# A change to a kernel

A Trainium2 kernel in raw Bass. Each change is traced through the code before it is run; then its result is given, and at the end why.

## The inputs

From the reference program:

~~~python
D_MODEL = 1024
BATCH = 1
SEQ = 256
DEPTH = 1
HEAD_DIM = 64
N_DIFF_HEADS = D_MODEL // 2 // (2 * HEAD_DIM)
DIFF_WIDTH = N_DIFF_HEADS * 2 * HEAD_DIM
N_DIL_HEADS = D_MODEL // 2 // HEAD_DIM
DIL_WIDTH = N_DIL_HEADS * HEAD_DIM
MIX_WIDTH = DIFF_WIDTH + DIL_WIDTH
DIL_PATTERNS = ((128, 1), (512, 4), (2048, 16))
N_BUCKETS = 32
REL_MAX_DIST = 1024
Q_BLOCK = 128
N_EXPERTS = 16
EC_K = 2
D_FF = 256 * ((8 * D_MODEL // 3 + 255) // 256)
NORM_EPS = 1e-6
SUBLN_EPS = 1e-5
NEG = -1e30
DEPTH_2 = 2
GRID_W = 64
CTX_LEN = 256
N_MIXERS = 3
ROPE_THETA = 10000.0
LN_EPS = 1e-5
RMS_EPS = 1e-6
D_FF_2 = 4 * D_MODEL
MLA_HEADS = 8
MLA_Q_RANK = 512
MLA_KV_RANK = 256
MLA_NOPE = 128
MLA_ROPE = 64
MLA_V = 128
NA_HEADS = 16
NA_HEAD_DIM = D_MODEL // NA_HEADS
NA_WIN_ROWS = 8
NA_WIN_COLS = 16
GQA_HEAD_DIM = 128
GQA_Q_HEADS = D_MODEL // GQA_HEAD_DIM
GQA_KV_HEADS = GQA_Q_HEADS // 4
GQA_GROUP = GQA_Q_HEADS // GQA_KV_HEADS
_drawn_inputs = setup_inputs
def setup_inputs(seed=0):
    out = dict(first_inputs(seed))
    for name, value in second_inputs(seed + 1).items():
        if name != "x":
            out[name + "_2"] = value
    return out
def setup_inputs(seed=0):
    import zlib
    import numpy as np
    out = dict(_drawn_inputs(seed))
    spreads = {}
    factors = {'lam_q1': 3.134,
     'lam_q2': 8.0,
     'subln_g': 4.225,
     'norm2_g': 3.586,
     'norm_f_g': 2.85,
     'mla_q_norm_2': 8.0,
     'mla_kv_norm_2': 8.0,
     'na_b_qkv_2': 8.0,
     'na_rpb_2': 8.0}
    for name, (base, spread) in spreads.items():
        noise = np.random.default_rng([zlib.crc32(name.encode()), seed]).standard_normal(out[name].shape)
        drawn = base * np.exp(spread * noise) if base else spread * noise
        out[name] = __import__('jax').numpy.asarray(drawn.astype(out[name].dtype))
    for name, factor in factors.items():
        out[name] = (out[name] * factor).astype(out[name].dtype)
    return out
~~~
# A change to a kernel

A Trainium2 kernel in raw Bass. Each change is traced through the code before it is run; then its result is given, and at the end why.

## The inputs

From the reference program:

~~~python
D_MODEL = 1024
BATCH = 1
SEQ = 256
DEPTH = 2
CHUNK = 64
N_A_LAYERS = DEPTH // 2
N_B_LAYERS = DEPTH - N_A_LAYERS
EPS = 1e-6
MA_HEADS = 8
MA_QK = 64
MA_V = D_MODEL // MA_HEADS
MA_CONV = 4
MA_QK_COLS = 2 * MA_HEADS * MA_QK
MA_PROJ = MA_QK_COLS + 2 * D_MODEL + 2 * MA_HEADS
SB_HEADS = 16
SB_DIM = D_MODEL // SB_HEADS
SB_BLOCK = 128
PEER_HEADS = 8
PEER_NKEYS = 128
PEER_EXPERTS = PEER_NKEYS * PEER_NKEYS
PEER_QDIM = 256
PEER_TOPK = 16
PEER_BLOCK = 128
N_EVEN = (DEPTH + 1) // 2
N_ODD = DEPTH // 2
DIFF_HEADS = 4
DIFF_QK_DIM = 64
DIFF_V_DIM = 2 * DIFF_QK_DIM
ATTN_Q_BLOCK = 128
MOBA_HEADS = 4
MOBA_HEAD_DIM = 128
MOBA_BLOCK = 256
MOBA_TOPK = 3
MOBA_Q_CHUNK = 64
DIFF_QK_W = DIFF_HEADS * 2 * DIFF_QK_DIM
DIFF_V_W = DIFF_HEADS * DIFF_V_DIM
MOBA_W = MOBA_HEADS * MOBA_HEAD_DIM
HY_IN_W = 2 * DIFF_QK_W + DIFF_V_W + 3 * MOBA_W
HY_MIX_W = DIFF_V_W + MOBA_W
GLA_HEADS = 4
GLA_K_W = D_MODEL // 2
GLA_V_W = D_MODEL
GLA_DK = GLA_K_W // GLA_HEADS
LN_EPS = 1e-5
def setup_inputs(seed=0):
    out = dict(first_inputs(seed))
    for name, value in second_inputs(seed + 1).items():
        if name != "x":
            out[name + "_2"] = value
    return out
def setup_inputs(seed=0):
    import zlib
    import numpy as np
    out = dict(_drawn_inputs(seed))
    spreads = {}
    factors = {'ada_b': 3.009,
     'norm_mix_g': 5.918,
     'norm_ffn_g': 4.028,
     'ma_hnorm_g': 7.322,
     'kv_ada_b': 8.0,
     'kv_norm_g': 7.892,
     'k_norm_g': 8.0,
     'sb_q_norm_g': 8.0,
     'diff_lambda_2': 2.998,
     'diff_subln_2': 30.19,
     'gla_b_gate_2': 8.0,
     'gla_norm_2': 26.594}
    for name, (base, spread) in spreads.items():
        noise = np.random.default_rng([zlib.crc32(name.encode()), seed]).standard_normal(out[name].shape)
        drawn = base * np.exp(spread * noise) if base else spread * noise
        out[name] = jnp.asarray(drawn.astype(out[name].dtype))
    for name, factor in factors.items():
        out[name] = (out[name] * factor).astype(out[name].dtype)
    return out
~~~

********************

● Exercise:
Start to finish, copy the records above with no differences.

● Output of the task:
# A change to a kernel

A Trainium2 kernel in raw Bass. Each change is traced through the code before it is run; then its result is given, and at the end why.

## The inputs

From the reference program:

~~~python
D_MODEL = 1024
BATCH = 1
SEQ = 256
DEPTH = 1
HEAD_DIM = 64
N_DIFF_HEADS = D_MODEL // 2 // (2 * HEAD_DIM)
DIFF_WIDTH = N_DIFF_HEADS * 2 * HEAD_DIM
N_DIL_HEADS = D_MODEL // 2 // HEAD_DIM
DIL_WIDTH = N_DIL_HEADS * HEAD_DIM
MIX_WIDTH = DIFF_WIDTH + DIL_WIDTH
DIL_PATTERNS = ((128, 1), (512, 4), (2048, 16))
N_BUCKETS = 32
REL_MAX_DIST = 1024
Q_BLOCK = 128
N_EXPERTS = 16
EC_K = 2
D_FF = 256 * ((8 * D_MODEL // 3 + 255) // 256)
NORM_EPS = 1e-6
SUBLN_EPS = 1e-5
NEG = -1e30
DEPTH_2 = 2
GRID_W = 64
CTX_LEN = 256
N_MIXERS = 3
ROPE_THETA = 10000.0
LN_EPS = 1e-5
RMS_EPS = 1e-6
D_FF_2 = 4 * D_MODEL
MLA_HEADS = 8
MLA_Q_RANK = 512
MLA_KV_RANK = 256
MLA_NOPE = 128
MLA_ROPE = 64
MLA_V = 128
NA_HEADS = 16
NA_HEAD_DIM = D_MODEL // NA_HEADS
NA_WIN_ROWS = 8
NA_WIN_COLS = 16
GQA_HEAD_DIM = 128
GQA_Q_HEADS = D_MODEL // GQA_HEAD_DIM
GQA_KV_HEADS = GQA_Q_HEADS // 4
GQA_GROUP = GQA_Q_HEADS // GQA_KV_HEADS
_drawn_inputs = setup_inputs
def setup_inputs(seed=0):
    out = dict(first_inputs(seed))
    for name, value in second_inputs(seed + 1).items():
        if name != "x":
            out[name + "_2"] = value
    return out
def setup_inputs(seed=0):
    import zlib
    import numpy as np
    out = dict(_drawn_inputs(seed))
    spreads = {}
    factors = {'lam_q1': 3.134,
     'lam_q2': 8.0,
     'subln_g': 4.225,
     'norm2_g': 3.586,
     'norm_f_g': 2.85,
     'mla_q_norm_2': 8.0,
     'mla_kv_norm_2': 8.0,
     'na_b_qkv_2': 8.0,
     'na_rpb_2': 8.0}
    for name, (base, spread) in spreads.items():
        noise = np.random.default_rng([zlib.crc32(name.encode()), seed]).standard_normal(out[name].shape)
        drawn = base * np.exp(spread * noise) if base else spread * noise
        out[name] = __import__('jax').numpy.asarray(drawn.astype(out[name].dtype))
    for name, factor in factors.items():
        out[name] = (out[name] * factor).astype(out[name].dtype)
    return out
~~~
# A change to a kernel

A Trainium2 kernel in raw Bass. Each change is traced through the code before it is run; then its result is given, and at the end why.

## The inputs

From the reference program:

~~~python
D_MODEL = 1024
BATCH = 1
SEQ = 256
DEPTH = 2
CHUNK = 64
N_A_LAYERS = DEPTH // 2
N_B_LAYERS = DEPTH - N_A_LAYERS
EPS = 1e-6
MA_HEADS = 8
MA_QK = 64
MA_V = D_MODEL // MA_HEADS
MA_CONV = 4
MA_QK_COLS = 2 * MA_HEADS * MA_QK
MA_PROJ = MA_QK_COLS + 2 * D_MODEL + 2 * MA_HEADS
SB_HEADS = 16
SB_DIM = D_MODEL // SB_HEADS
SB_BLOCK = 128
PEER_HEADS = 8
PEER_NKEYS = 128
PEER_EXPERTS = PEER_NKEYS * PEER_NKEYS
PEER_QDIM = 256
PEER_TOPK = 16
PEER_BLOCK = 128
N_EVEN = (DEPTH + 1) // 2
N_ODD = DEPTH // 2
DIFF_HEADS = 4
DIFF_QK_DIM = 64
DIFF_V_DIM = 2 * DIFF_QK_DIM
ATTN_Q_BLOCK = 128
MOBA_HEADS = 4
MOBA_HEAD_DIM = 128
MOBA_BLOCK = 256
MOBA_TOPK = 3
MOBA_Q_CHUNK = 64
DIFF_QK_W = DIFF_HEADS * 2 * DIFF_QK_DIM
DIFF_V_W = DIFF_HEADS * DIFF_V_DIM
MOBA_W = MOBA_HEADS * MOBA_HEAD_DIM
HY_IN_W = 2 * DIFF_QK_W + DIFF_V_W + 3 * MOBA_W
HY_MIX_W = DIFF_V_W + MOBA_W
GLA_HEADS = 4
GLA_K_W = D_MODEL // 2
GLA_V_W = D_MODEL
GLA_DK = GLA_K_W // GLA_HEADS
LN_EPS = 1e-5
def setup_inputs(seed=0):
    out = dict(first_inputs(seed))
    for name, value in second_inputs(seed + 1).items():
        if name != "x":
            out[name + "_2"] = value
    return out
def setup_inputs(seed=0):
    import zlib
    import numpy as np
    out = dict(_drawn_inputs(seed))
    spreads = {}
    factors = {'ada_b': 3.009,
     'norm_mix_g': 5.918,
     'norm_ffn_g': 4.028,
     'ma_hnorm_g': 7.322,
     'kv_ada_b': 8.0,
     'kv_norm_g': 7.892,
     'k_norm_g': 8.0,
     'sb_q_norm_g': 8.0,
     'diff_lambda_2': 2.998,
     'diff_subln_2': 30.19,
     'gla_b_gate_2': 8.0,
     'gla_norm_2': 26.594}
    for name, (base, spread) in spreads.items():
        noise = np.random.default_rng([zlib.crc32(name.encode()), seed]).standard_normal(out[name].shape)
        drawn = base * np.exp(spread * noise) if base else spread * noise
        out[name] = jnp.asarray(drawn.astype(out[name].dtype))
    for name, factor in factors.items():
        out[name] = (out[name] * factor).astype(out[name].dtype)
    return out
~~~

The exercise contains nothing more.